▸ YOUR OBJECTIVE
Across the data below, state how many lines hold "width", and reply with nothing but that number.

[Start of Attachment]

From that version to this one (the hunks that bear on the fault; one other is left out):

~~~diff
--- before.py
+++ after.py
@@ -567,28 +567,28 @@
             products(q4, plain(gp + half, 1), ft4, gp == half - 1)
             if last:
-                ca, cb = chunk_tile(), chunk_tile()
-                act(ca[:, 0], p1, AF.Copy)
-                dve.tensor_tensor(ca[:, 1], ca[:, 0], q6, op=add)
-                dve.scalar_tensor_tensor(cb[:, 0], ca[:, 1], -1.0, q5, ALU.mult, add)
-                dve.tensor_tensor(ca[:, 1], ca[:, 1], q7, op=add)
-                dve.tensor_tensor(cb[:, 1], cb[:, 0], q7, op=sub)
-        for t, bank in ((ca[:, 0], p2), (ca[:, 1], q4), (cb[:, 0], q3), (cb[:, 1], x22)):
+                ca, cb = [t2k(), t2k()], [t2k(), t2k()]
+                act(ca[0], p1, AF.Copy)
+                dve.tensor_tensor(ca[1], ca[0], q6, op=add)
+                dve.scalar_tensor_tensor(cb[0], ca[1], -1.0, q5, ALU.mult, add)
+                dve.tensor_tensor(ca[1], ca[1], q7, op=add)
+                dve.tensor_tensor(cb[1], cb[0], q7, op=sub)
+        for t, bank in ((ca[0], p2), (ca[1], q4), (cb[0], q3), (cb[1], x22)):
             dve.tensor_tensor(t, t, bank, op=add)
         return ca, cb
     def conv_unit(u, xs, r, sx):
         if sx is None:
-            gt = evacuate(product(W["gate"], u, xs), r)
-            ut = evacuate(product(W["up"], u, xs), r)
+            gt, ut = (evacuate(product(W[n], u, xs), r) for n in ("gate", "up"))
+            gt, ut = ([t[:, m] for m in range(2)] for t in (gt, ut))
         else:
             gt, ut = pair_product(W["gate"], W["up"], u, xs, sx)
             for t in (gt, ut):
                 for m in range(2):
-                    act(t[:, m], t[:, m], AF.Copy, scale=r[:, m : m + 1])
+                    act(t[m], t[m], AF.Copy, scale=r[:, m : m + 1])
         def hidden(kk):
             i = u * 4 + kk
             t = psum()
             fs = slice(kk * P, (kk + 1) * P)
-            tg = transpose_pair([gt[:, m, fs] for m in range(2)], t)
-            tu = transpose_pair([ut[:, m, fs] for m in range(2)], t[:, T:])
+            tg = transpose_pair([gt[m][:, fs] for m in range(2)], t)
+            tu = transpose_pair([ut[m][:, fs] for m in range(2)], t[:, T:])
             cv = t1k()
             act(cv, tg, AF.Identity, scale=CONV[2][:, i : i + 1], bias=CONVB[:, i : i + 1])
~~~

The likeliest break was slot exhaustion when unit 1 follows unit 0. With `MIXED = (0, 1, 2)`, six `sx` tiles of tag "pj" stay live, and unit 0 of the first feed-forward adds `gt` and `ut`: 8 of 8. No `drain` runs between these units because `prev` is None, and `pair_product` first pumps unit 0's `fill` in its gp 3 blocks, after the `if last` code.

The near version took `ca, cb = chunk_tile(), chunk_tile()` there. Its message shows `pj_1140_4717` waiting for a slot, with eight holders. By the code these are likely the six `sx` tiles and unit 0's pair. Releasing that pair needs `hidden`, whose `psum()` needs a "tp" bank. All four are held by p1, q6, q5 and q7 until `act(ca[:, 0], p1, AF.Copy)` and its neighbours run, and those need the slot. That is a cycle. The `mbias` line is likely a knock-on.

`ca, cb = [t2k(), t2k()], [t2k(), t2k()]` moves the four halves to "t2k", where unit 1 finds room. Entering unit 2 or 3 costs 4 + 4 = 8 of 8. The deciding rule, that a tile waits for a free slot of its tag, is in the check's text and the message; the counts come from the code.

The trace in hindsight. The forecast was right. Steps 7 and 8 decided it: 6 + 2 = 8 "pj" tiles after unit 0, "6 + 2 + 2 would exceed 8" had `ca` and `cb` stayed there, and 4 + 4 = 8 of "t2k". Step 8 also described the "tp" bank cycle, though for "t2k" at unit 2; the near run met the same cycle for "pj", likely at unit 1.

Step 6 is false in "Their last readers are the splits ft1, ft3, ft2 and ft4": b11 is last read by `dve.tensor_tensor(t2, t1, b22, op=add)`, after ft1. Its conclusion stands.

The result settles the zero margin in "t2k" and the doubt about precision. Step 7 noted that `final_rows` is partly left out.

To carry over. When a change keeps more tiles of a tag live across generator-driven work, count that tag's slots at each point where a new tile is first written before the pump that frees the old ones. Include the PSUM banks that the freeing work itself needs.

[End of Attachment]
[Start of Attachment]

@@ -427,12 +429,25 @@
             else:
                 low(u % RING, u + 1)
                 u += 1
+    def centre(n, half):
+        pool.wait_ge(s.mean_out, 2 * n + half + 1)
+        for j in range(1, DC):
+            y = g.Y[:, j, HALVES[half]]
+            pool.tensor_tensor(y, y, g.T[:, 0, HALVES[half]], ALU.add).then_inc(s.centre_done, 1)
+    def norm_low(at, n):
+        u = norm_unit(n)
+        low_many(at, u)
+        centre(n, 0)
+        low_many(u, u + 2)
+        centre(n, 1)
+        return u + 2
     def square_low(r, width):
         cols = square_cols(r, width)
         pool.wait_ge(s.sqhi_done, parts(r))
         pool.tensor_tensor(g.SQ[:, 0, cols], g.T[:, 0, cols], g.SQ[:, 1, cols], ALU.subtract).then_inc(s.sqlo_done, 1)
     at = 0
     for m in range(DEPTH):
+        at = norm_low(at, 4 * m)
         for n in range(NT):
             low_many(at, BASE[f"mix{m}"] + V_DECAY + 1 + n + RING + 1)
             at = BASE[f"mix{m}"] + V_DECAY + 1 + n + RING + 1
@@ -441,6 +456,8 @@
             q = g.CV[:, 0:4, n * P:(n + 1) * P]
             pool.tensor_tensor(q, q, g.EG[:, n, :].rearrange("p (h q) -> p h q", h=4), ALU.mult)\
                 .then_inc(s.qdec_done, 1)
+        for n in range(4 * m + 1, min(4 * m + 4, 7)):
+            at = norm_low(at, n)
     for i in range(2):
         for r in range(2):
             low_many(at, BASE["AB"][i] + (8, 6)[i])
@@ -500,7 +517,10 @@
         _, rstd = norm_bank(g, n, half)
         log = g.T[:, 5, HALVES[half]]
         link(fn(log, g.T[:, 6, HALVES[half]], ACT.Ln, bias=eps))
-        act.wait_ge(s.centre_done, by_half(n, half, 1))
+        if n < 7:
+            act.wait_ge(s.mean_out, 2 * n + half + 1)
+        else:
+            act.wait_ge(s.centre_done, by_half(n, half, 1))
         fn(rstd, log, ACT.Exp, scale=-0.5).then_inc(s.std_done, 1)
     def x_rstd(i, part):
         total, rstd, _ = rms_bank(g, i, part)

[End of Attachment]

▸ EXERCISE OUTPUT
2